About this exercise: Take the line with "9. Reordered data." as the first line and the last line of the data as the final one. Write out those lines exactly, and no others.

[[ Data for review open ]]

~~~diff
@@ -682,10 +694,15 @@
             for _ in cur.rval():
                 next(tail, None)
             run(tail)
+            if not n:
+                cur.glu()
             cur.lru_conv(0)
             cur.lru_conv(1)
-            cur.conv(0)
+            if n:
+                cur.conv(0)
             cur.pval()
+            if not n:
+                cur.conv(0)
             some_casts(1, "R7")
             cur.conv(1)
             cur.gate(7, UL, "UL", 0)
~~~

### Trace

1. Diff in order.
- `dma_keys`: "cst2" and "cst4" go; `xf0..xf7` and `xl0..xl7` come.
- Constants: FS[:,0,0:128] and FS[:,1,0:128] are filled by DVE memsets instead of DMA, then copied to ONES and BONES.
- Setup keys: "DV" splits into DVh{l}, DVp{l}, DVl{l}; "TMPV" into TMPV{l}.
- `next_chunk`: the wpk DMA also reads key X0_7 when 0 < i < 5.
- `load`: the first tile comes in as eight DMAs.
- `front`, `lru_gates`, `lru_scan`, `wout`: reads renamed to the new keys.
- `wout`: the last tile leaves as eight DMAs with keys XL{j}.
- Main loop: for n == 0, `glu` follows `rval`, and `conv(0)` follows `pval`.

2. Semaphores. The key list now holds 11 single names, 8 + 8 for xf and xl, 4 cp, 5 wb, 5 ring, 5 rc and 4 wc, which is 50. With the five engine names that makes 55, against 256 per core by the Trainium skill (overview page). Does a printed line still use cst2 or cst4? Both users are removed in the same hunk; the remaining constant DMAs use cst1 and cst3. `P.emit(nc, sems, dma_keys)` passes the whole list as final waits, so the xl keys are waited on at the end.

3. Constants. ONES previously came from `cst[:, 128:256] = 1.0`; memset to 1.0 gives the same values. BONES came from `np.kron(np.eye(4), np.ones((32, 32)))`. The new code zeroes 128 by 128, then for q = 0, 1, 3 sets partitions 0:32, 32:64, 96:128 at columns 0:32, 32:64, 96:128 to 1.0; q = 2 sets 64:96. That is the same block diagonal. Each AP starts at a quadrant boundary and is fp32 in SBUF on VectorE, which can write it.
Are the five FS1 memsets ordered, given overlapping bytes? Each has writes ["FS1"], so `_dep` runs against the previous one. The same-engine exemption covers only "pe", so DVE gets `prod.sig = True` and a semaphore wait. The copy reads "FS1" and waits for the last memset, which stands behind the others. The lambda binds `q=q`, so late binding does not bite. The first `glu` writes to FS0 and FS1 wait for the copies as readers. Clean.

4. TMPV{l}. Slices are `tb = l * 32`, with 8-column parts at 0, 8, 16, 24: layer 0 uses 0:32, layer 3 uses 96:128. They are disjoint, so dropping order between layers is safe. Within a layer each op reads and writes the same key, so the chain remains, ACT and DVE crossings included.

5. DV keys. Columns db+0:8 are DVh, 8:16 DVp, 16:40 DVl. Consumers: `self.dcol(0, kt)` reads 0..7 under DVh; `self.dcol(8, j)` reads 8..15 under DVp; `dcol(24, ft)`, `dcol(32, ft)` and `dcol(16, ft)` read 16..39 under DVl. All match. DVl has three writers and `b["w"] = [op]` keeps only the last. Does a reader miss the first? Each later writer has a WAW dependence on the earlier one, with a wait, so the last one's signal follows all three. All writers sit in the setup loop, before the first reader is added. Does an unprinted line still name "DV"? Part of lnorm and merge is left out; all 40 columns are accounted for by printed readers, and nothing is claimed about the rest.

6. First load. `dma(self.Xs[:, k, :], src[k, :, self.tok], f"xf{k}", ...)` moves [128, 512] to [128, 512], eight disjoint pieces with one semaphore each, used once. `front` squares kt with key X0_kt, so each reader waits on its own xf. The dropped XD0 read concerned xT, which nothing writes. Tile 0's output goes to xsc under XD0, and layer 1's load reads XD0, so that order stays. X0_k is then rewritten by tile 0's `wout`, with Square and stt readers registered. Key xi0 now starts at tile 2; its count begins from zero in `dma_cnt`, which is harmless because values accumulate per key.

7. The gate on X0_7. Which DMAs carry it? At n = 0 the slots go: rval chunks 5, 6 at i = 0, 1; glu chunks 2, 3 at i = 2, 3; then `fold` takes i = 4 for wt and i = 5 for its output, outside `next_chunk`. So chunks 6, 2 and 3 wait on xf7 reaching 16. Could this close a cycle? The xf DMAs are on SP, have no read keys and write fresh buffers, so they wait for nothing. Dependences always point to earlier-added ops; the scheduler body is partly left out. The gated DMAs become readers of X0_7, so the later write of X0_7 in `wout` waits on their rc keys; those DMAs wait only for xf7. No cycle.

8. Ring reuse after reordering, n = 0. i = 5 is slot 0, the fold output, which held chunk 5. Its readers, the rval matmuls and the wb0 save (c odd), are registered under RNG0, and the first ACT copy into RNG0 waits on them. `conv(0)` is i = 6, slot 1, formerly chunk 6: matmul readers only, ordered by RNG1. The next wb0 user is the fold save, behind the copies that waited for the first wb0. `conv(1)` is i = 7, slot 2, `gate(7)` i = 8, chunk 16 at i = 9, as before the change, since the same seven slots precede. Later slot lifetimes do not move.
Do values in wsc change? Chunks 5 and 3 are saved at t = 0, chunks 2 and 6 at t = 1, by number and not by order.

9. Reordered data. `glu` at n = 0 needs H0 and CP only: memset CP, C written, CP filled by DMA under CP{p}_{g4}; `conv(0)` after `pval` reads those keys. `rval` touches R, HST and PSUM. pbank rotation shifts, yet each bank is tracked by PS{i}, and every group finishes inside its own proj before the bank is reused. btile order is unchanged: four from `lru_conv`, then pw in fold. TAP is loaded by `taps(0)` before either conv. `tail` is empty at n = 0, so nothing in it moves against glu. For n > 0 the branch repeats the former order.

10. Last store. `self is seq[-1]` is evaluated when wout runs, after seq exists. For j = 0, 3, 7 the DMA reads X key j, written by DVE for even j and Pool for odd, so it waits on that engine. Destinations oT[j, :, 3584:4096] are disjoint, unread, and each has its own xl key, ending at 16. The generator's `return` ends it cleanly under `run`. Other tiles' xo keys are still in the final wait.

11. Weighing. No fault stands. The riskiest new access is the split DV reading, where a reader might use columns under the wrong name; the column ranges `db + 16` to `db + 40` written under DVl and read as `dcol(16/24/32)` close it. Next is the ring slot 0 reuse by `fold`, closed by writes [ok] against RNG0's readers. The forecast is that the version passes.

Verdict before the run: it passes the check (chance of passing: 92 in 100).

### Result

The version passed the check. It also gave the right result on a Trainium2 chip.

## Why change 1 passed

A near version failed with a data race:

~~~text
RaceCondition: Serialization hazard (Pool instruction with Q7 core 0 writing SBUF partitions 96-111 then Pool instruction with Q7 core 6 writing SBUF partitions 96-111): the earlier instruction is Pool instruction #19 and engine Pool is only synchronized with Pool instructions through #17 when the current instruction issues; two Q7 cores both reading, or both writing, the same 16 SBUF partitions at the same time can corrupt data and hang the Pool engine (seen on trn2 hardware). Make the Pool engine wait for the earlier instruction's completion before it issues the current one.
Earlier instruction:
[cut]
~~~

[[ Data for review closed ]]

Exercise response:
9. Reordered data. `glu` at n = 0 needs H0 and CP only: memset CP, C written, CP filled by DMA under CP{p}_{g4}; `conv(0)` after `pval` reads those keys. `rval` touches R, HST and PSUM. pbank rotation shifts, yet each bank is tracked by PS{i}, and every group finishes inside its own proj before the bank is reused. btile order is unchanged: four from `lru_conv`, then pw in fold. TAP is loaded by `taps(0)` before either conv. `tail` is empty at n = 0, so nothing in it moves against glu. For n > 0 the branch repeats the former order.

10. Last store. `self is seq[-1]` is evaluated when wout runs, after seq exists. For j = 0, 3, 7 the DMA reads X key j, written by DVE for even j and Pool for odd, so it waits on that engine. Destinations oT[j, :, 3584:4096] are disjoint, unread, and each has its own xl key, ending at 16. The generator's `return` ends it cleanly under `run`. Other tiles' xo keys are still in the final wait.

11. Weighing. No fault stands. The riskiest new access is the split DV reading, where a reader might use columns under the wrong name; the column ranges `db + 16` to `db + 40` written under DVl and read as `dcol(16/24/32)` close it. Next is the ring slot 0 reuse by `fold`, closed by writes [ok] against RNG0's readers. The forecast is that the version passes.

Verdict before the run: it passes the check (chance of passing: 92 in 100).

### Result

The version passed the check. It also gave the right result on a Trainium2 chip.

## Why change 1 passed

A near version failed with a data race:

~~~text
RaceCondition: Serialization hazard (Pool instruction with Q7 core 0 writing SBUF partitions 96-111 then Pool instruction with Q7 core 6 writing SBUF partitions 96-111): the earlier instruction is Pool instruction #19 and engine Pool is only synchronized with Pool instructions through #17 when the current instruction issues; two Q7 cores both reading, or both writing, the same 16 SBUF partitions at the same time can corrupt data and hang the Pool engine (seen on trn2 hardware). Make the Pool engine wait for the earlier instruction's completion before it issues the current one.
Earlier instruction:
[cut]
~~~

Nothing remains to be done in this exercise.